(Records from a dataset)
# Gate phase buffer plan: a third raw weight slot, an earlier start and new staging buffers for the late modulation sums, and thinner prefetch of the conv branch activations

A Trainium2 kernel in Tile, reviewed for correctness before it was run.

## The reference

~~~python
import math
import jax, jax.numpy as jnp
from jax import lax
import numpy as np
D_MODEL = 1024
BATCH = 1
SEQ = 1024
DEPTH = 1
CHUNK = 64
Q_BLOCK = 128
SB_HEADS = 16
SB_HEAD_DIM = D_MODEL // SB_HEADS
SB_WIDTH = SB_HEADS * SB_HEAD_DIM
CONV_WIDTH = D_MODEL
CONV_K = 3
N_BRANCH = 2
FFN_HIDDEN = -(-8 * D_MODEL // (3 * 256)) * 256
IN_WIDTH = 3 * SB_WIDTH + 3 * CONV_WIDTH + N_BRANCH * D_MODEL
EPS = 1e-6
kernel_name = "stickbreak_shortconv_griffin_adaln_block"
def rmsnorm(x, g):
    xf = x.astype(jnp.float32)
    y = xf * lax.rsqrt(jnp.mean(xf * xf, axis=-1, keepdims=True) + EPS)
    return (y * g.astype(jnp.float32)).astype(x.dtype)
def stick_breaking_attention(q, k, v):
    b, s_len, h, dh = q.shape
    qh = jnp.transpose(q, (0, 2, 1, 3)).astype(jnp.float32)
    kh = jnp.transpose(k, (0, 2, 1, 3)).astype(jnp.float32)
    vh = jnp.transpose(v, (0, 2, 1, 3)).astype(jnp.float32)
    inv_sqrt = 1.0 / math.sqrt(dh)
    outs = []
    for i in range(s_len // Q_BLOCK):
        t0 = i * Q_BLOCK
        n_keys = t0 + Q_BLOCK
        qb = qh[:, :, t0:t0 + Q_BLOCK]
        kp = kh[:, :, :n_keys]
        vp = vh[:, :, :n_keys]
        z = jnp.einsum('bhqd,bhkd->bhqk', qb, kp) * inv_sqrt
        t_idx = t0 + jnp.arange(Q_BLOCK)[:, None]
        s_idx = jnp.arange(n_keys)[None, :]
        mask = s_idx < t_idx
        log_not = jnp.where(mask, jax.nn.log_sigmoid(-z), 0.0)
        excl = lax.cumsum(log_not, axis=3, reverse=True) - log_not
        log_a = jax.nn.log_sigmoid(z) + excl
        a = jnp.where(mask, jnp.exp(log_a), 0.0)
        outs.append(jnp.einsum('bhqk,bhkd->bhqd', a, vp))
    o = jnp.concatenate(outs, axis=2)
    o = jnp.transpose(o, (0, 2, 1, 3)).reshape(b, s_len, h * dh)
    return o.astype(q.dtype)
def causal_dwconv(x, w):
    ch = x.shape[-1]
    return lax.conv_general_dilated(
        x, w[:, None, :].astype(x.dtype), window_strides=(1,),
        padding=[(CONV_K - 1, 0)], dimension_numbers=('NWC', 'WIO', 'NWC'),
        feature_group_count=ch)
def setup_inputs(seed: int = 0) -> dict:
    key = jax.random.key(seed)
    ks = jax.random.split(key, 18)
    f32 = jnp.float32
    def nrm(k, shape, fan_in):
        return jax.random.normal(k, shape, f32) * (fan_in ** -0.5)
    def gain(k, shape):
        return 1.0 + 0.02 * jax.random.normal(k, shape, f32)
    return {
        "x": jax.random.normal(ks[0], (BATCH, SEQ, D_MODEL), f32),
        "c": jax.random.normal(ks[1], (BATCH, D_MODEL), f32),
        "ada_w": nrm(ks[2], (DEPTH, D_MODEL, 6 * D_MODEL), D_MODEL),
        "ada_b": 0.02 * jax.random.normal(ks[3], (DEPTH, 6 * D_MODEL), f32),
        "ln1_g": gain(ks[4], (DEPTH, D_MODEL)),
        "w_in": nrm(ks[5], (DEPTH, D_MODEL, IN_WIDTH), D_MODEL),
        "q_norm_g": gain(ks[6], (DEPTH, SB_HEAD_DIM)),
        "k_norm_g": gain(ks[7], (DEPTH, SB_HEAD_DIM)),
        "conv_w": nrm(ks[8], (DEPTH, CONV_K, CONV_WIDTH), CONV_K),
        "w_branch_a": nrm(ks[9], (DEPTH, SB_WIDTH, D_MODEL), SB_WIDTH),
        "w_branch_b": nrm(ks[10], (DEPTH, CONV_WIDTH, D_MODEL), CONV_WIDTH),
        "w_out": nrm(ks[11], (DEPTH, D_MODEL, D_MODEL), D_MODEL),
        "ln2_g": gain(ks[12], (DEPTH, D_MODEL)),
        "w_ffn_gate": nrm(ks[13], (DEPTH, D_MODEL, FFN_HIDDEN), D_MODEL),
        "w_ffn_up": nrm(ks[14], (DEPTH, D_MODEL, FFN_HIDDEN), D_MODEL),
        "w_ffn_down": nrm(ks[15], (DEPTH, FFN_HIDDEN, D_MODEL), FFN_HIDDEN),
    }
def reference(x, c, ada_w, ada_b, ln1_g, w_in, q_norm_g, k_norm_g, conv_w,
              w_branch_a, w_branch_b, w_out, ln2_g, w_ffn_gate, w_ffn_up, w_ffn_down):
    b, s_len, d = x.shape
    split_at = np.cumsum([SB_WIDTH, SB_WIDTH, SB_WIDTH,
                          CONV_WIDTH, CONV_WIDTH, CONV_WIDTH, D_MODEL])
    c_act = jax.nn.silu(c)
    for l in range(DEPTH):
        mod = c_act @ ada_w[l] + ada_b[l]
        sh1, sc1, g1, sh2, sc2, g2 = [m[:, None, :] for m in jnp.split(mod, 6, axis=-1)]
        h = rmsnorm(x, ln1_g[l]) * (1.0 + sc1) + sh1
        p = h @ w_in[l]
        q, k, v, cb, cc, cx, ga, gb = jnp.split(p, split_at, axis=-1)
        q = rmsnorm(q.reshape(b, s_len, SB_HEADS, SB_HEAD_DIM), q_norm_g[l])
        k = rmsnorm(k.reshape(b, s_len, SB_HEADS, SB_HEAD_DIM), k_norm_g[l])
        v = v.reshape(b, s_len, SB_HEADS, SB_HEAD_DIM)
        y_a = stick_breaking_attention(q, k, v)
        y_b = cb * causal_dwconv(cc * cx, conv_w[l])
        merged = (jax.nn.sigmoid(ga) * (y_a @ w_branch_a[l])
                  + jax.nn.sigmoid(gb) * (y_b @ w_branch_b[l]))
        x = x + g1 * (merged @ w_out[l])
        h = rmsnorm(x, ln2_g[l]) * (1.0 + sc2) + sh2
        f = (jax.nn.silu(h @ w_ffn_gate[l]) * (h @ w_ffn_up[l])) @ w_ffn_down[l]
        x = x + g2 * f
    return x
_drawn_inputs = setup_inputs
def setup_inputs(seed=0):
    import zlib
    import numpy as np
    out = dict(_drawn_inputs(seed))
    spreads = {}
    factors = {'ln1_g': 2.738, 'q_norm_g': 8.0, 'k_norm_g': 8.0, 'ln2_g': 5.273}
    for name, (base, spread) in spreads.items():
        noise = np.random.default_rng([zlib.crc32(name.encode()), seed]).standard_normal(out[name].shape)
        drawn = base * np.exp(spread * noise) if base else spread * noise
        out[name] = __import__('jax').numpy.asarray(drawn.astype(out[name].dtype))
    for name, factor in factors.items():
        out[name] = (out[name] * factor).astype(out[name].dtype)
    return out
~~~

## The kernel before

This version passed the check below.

### What you have to do
As the answer, set down only the lines from the data above between the one holding "f = (jax.nn.silu(h" and the one holding "## The kernel before", inclusive, exactly as they read.

### Response to this task
        f = (jax.nn.silu(h @ w_ffn_gate[l]) * (h @ w_ffn_up[l])) @ w_ffn_down[l]
        x = x + g2 * f
    return x
_drawn_inputs = setup_inputs
def setup_inputs(seed=0):
    import zlib
    import numpy as np
    out = dict(_drawn_inputs(seed))
    spreads = {}
    factors = {'ln1_g': 2.738, 'q_norm_g': 8.0, 'k_norm_g': 8.0, 'ln2_g': 5.273}
    for name, (base, spread) in spreads.items():
        noise = np.random.default_rng([zlib.crc32(name.encode()), seed]).standard_normal(out[name].shape)
        drawn = base * np.exp(spread * noise) if base else spread * noise
        out[name] = __import__('jax').numpy.asarray(drawn.astype(out[name].dtype))
    for name, factor in factors.items():
        out[name] = (out[name] * factor).astype(out[name].dtype)
    return out
~~~

## The kernel before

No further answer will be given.